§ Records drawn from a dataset
----------------

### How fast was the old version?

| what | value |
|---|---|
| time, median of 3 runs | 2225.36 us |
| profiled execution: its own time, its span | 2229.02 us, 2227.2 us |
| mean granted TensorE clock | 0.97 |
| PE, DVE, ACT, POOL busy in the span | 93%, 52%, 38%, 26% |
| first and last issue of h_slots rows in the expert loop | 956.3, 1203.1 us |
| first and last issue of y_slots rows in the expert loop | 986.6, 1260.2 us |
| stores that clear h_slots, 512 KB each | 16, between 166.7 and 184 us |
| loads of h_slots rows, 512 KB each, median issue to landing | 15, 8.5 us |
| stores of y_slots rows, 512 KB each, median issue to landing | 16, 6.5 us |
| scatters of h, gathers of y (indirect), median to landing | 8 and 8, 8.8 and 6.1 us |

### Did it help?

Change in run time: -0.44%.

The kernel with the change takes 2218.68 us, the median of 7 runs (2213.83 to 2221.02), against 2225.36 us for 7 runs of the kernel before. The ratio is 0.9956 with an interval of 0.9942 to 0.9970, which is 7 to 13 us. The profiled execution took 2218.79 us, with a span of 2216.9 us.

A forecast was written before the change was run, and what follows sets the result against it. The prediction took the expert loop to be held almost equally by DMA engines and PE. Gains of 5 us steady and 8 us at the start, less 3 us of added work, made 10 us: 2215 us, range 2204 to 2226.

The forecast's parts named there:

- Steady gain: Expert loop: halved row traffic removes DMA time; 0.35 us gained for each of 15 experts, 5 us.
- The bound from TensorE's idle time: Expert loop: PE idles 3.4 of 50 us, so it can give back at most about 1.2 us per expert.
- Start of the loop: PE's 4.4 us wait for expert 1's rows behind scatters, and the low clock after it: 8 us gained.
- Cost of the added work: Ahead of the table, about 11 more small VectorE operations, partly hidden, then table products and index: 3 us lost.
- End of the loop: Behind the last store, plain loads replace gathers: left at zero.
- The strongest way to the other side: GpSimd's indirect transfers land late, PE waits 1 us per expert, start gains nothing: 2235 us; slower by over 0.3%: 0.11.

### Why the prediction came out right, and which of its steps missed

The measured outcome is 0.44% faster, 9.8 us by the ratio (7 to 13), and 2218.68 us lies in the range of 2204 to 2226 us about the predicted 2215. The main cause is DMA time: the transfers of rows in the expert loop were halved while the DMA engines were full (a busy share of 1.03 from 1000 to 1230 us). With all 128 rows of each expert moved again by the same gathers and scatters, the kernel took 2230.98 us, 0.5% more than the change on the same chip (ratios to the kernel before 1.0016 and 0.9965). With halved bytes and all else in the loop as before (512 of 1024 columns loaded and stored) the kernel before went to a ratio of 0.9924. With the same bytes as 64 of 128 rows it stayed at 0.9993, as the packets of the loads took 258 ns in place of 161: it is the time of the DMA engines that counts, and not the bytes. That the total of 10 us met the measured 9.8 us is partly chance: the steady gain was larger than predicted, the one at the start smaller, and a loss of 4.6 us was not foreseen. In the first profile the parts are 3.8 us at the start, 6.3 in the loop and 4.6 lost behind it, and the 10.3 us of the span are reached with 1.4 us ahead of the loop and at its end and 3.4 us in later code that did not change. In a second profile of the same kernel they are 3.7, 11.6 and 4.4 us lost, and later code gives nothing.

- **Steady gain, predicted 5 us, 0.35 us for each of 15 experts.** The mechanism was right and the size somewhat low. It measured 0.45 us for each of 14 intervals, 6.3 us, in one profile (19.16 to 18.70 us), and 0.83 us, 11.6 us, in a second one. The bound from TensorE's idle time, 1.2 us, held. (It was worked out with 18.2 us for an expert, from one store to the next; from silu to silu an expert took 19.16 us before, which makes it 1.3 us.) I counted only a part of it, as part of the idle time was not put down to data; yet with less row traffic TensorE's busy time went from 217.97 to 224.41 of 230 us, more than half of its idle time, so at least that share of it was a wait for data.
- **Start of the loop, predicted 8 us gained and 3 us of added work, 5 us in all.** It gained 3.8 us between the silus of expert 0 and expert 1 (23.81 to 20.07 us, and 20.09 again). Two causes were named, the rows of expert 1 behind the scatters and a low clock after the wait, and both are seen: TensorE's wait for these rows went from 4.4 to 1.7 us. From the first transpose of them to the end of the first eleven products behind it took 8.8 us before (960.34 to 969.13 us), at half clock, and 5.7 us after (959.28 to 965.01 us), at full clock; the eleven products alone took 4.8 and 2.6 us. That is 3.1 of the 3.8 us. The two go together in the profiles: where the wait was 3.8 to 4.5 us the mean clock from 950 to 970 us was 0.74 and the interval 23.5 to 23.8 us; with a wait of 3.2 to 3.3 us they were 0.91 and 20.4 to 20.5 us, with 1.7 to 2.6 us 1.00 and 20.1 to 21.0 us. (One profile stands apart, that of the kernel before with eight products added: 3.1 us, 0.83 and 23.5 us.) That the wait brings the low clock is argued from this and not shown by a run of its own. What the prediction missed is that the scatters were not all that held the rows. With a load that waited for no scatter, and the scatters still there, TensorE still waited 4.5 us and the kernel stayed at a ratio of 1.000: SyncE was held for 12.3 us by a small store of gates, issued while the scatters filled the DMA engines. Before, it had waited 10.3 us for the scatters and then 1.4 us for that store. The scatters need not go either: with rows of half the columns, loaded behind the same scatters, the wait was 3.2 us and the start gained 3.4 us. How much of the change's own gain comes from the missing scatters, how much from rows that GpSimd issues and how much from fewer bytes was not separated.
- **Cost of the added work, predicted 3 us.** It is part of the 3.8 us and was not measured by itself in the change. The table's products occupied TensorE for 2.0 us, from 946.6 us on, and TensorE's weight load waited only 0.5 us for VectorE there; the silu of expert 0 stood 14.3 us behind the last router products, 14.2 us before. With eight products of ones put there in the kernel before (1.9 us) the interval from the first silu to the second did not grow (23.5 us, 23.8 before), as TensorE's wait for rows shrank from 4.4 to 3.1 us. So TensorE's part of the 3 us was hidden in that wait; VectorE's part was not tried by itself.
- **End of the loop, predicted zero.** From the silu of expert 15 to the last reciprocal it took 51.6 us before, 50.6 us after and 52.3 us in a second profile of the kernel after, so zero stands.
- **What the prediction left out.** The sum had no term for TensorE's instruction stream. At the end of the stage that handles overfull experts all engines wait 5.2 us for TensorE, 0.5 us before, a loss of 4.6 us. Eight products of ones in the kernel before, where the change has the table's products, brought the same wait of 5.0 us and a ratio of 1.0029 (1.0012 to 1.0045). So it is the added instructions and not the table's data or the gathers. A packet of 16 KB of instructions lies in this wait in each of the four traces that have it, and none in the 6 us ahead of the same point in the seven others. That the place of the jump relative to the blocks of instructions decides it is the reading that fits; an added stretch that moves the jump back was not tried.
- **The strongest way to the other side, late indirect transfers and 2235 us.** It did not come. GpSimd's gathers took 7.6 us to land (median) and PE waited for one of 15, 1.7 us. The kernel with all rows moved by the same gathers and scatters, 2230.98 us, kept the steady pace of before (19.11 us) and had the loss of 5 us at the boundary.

----------------

Copy out only the lines above from the one with "1260.2 us |" to the one with "### Why the", inclusive, exactly as they stand.

| first and last issue of y_slots rows in the expert loop | 986.6, 1260.2 us |
| stores that clear h_slots, 512 KB each | 16, between 166.7 and 184 us |
| loads of h_slots rows, 512 KB each, median issue to landing | 15, 8.5 us |
| stores of y_slots rows, 512 KB each, median issue to landing | 16, 6.5 us |
| scatters of h, gathers of y (indirect), median to landing | 8 and 8, 8.8 and 6.1 us |

### Did it help?

Change in run time: -0.44%.

The kernel with the change takes 2218.68 us, the median of 7 runs (2213.83 to 2221.02), against 2225.36 us for 7 runs of the kernel before. The ratio is 0.9956 with an interval of 0.9942 to 0.9970, which is 7 to 13 us. The profiled execution took 2218.79 us, with a span of 2216.9 us.

A forecast was written before the change was run, and what follows sets the result against it. The prediction took the expert loop to be held almost equally by DMA engines and PE. Gains of 5 us steady and 8 us at the start, less 3 us of added work, made 10 us: 2215 us, range 2204 to 2226.

The forecast's parts named there:

- Steady gain: Expert loop: halved row traffic removes DMA time; 0.35 us gained for each of 15 experts, 5 us.
- The bound from TensorE's idle time: Expert loop: PE idles 3.4 of 50 us, so it can give back at most about 1.2 us per expert.
- Start of the loop: PE's 4.4 us wait for expert 1's rows behind scatters, and the low clock after it: 8 us gained.
- Cost of the added work: Ahead of the table, about 11 more small VectorE operations, partly hidden, then table products and index: 3 us lost.
- End of the loop: Behind the last store, plain loads replace gathers: left at zero.
- The strongest way to the other side: GpSimd's indirect transfers land late, PE waits 1 us per expert, start gains nothing: 2235 us; slower by over 0.3%: 0.11.

### Why the prediction came out right, and which of its steps missed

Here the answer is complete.